PROBLEM TO WORK ON
Copy, from the entries below, each line where the word "into" can be found.
○ ○ ○ ○ ○
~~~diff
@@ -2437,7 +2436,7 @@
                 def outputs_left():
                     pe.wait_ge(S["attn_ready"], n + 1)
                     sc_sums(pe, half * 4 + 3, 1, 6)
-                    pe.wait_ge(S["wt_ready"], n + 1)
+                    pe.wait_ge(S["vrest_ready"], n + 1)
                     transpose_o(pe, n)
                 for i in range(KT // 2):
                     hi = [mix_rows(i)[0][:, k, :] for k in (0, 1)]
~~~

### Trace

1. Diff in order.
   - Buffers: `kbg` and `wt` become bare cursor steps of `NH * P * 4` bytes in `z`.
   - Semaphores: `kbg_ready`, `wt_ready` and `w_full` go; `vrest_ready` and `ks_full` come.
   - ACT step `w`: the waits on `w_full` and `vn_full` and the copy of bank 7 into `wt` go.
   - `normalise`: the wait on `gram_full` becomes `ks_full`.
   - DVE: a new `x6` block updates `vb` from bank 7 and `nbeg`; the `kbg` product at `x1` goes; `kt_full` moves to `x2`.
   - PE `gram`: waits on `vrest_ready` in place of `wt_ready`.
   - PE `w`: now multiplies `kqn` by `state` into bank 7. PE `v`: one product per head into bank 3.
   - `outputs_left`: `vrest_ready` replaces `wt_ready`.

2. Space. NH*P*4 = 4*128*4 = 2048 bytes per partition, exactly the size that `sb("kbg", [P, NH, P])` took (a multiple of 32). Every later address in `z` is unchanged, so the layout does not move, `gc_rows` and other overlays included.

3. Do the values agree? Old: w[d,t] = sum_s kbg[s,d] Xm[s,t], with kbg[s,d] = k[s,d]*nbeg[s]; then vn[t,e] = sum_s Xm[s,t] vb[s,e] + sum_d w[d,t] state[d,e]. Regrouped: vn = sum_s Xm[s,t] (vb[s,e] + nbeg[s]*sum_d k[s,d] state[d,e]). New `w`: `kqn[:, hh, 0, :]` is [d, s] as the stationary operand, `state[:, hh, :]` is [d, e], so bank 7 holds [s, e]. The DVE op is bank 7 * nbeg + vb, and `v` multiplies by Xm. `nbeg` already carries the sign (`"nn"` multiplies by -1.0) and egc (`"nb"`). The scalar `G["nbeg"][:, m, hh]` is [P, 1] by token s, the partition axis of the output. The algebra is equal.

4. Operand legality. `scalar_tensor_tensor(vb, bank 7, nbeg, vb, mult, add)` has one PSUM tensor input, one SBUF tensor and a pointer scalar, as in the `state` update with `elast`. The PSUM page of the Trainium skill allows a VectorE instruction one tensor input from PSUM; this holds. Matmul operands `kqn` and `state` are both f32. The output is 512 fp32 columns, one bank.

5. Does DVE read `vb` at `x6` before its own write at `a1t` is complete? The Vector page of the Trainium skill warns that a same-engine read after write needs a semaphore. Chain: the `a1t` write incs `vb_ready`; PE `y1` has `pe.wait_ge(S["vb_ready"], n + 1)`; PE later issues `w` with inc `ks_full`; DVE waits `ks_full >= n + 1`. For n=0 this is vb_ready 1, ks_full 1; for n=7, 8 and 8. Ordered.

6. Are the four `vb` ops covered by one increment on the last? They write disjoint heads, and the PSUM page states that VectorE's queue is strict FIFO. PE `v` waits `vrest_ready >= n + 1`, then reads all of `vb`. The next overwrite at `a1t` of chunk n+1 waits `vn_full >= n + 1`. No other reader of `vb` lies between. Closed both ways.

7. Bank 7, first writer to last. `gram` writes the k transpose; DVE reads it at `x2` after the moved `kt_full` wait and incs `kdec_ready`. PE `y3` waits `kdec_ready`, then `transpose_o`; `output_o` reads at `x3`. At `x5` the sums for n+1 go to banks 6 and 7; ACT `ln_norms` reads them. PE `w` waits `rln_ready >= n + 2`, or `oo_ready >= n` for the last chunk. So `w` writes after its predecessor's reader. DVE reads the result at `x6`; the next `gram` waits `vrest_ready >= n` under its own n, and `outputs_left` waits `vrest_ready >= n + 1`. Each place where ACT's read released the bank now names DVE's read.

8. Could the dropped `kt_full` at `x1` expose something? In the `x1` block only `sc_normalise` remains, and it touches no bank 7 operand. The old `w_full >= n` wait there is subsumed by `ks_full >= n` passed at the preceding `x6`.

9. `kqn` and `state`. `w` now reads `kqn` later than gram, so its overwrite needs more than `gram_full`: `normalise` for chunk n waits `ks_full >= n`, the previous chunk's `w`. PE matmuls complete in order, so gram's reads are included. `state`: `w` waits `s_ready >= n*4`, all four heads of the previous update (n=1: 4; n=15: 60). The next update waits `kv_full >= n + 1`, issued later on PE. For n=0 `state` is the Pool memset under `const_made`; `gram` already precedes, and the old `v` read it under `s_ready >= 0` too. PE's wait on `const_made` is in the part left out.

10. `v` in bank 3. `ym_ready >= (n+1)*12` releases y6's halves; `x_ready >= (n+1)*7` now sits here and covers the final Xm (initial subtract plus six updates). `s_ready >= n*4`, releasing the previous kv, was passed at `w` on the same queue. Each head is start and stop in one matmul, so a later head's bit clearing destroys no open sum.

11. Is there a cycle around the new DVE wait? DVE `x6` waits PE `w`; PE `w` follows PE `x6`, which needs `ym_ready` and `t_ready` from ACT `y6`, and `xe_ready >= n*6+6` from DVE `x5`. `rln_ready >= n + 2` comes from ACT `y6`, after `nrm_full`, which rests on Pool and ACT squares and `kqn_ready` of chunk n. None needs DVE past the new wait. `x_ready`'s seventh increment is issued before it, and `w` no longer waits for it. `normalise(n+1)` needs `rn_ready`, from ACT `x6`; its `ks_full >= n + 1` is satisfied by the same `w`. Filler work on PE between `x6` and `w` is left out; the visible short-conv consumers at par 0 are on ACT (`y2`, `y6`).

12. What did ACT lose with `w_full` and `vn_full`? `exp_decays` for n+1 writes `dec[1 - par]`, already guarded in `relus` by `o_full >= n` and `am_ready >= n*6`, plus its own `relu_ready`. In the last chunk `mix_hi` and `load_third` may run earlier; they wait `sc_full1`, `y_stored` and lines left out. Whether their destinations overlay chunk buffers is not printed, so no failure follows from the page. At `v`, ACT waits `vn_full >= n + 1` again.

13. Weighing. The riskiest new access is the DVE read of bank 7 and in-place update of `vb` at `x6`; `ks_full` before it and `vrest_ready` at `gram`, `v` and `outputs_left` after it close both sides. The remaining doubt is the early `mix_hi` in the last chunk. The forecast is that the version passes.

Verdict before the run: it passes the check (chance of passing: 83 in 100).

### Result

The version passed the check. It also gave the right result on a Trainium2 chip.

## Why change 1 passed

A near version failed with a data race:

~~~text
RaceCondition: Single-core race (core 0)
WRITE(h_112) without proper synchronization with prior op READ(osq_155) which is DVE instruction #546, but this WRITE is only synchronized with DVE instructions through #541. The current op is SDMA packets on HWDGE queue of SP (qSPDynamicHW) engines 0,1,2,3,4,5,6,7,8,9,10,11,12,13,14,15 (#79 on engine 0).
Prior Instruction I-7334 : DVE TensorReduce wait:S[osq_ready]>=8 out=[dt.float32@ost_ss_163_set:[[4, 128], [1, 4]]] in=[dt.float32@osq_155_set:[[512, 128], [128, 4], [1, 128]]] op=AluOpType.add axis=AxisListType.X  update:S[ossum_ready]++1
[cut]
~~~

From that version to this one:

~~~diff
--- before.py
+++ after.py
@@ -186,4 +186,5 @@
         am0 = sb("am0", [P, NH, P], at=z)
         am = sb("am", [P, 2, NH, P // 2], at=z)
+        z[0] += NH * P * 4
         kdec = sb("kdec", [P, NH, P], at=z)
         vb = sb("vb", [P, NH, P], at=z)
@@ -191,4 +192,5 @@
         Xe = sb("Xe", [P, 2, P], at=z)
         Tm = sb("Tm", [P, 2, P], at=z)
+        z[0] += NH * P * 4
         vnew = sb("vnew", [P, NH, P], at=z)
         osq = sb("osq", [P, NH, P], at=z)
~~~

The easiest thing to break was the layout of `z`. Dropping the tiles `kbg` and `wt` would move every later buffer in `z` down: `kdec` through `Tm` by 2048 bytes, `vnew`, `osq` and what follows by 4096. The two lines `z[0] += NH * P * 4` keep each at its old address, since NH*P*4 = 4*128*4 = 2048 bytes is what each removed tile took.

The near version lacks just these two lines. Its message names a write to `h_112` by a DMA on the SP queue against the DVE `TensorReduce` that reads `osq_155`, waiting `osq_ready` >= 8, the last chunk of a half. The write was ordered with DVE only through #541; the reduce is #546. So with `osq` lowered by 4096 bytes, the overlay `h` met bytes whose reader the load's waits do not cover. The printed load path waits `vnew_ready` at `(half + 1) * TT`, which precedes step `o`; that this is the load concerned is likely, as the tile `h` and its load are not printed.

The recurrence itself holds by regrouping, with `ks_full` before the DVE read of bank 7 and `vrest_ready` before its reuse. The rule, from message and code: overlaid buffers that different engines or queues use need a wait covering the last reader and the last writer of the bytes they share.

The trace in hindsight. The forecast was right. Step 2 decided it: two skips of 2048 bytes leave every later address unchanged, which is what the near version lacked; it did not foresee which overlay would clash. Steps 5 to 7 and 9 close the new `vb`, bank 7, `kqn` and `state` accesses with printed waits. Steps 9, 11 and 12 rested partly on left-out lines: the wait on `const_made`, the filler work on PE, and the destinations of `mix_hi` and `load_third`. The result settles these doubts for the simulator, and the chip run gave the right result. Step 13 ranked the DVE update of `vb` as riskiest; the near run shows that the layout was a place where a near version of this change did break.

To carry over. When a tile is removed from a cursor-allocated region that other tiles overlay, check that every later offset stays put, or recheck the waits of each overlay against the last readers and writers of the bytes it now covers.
○ ○ ○ ○ ○
SOLUTION TO THIS PROBLEM
   - ACT step `w`: the waits on `w_full` and `vn_full` and the copy of bank 7 into `wt` go.
   - PE `w`: now multiplies `kqn` by `state` into bank 7. PE `v`: one product per head into bank 3.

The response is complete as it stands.